WHAT NEEDS TO BE DONE
Go through the data and tally the lines that hold the string "saved". Reply with the total alone.
==========
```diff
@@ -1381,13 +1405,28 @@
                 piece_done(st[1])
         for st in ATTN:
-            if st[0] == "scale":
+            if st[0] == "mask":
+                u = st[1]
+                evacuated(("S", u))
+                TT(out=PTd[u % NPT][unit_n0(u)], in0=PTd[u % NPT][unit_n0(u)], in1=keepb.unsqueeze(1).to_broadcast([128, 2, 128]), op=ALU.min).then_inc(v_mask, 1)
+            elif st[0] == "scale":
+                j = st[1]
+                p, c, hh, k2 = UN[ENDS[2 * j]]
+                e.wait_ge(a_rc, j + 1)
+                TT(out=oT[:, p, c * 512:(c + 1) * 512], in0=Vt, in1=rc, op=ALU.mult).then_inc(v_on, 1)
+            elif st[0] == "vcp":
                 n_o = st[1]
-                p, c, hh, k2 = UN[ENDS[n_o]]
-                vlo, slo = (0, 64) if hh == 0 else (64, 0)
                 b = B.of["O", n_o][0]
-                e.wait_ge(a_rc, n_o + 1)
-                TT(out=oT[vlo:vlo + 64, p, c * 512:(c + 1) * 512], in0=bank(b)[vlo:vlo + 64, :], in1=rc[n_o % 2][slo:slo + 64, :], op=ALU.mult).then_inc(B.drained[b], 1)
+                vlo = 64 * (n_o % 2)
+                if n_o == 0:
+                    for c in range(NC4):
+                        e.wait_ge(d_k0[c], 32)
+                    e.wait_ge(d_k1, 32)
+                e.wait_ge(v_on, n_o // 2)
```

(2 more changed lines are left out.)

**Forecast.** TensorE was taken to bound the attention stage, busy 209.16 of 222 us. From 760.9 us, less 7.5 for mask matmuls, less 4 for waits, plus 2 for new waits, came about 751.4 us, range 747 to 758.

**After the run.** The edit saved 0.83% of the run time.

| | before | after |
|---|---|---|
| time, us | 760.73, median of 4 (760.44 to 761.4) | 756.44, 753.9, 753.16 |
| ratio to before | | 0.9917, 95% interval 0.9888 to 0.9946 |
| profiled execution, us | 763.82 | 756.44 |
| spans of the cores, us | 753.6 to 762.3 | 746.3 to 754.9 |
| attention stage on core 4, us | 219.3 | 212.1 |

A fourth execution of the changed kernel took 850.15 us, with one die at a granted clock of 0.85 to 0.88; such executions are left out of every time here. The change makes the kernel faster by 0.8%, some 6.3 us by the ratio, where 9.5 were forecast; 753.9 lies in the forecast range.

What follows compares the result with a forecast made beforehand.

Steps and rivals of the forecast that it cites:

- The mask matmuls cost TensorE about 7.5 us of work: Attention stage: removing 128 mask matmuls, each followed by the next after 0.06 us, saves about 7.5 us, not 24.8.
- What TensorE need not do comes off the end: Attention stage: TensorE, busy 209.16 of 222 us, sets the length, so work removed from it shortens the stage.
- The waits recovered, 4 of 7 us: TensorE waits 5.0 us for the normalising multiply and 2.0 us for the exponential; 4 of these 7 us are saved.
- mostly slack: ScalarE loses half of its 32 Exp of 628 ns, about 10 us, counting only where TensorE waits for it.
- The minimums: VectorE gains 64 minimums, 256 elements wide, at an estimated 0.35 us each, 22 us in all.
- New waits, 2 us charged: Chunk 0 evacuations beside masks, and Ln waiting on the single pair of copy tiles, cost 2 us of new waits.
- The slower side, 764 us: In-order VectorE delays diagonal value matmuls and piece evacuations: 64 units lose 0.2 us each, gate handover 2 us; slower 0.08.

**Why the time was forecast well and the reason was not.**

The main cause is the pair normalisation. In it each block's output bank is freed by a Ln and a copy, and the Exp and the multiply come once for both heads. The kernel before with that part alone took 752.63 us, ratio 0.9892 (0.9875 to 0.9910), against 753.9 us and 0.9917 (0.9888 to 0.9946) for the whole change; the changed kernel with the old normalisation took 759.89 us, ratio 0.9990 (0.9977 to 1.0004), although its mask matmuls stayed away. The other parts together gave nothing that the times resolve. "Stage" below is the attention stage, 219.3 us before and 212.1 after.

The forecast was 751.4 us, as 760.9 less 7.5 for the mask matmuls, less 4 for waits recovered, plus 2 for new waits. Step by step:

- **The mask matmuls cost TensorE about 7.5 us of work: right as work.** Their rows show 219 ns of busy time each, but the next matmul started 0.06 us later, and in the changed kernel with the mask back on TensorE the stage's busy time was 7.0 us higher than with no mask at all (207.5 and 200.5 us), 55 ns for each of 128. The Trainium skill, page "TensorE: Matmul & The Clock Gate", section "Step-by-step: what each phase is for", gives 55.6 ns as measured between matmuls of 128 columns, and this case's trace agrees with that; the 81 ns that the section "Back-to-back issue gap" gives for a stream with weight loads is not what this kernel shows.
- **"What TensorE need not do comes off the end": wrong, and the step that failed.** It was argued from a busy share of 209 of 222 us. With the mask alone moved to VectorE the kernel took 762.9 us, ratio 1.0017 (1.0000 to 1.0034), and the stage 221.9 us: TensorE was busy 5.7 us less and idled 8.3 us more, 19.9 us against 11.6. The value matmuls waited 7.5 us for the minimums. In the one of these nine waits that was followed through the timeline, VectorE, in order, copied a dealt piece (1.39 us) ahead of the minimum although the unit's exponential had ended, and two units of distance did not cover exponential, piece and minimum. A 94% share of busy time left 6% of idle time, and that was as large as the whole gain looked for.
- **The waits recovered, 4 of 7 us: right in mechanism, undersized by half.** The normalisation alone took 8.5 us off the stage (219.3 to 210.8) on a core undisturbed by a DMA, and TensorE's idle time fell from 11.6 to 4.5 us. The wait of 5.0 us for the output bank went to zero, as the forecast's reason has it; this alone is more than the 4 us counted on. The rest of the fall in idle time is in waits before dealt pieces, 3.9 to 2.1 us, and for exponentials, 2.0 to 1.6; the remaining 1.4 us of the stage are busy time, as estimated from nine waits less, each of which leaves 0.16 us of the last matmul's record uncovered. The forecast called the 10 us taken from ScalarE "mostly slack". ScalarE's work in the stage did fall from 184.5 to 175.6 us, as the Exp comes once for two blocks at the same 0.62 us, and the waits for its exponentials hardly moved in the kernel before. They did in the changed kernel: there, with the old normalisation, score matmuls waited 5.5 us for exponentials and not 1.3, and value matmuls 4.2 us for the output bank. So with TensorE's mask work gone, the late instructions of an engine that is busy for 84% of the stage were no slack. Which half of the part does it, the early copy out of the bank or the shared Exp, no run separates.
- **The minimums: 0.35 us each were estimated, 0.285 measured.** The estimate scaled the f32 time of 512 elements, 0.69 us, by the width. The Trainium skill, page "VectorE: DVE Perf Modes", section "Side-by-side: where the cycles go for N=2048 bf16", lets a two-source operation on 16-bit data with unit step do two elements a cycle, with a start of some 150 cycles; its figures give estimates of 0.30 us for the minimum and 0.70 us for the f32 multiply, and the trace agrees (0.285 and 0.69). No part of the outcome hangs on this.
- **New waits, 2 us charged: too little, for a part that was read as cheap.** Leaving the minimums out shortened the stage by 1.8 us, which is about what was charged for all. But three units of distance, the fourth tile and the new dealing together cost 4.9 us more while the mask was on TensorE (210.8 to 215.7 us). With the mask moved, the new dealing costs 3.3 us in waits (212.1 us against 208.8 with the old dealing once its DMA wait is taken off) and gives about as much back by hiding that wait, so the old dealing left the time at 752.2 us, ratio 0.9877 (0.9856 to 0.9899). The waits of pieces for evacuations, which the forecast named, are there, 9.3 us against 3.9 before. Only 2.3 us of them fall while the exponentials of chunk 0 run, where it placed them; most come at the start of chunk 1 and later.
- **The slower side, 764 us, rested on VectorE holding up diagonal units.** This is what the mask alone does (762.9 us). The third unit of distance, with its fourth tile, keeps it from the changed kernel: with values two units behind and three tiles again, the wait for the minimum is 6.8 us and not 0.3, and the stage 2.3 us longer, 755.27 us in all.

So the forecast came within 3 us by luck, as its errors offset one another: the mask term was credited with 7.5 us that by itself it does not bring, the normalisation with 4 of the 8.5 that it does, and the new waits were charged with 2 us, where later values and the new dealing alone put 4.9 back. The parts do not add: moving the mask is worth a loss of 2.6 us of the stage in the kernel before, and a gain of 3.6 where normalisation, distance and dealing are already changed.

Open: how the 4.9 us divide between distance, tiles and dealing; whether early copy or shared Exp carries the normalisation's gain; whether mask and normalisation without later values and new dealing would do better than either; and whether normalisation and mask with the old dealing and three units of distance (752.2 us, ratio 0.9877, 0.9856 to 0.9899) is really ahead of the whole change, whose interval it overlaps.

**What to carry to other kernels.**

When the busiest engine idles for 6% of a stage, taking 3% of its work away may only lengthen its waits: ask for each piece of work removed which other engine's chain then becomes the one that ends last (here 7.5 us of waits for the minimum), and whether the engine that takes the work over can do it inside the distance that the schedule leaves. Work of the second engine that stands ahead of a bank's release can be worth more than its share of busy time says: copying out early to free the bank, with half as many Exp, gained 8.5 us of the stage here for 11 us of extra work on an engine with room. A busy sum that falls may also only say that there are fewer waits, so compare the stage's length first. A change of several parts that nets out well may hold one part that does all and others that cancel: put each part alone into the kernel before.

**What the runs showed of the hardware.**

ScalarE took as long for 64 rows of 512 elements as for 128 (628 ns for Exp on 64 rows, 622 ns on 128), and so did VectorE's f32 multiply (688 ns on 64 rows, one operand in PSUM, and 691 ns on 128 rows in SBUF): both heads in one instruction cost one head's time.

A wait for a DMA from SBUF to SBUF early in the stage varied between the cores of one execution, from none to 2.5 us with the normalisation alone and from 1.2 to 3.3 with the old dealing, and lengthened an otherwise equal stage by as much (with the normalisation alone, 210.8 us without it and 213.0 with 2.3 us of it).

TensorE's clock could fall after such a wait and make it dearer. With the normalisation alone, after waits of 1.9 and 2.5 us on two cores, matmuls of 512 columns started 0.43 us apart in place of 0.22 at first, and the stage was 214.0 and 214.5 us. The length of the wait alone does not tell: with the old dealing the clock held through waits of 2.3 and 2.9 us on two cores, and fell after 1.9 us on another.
==========
COMPLETED TASK
2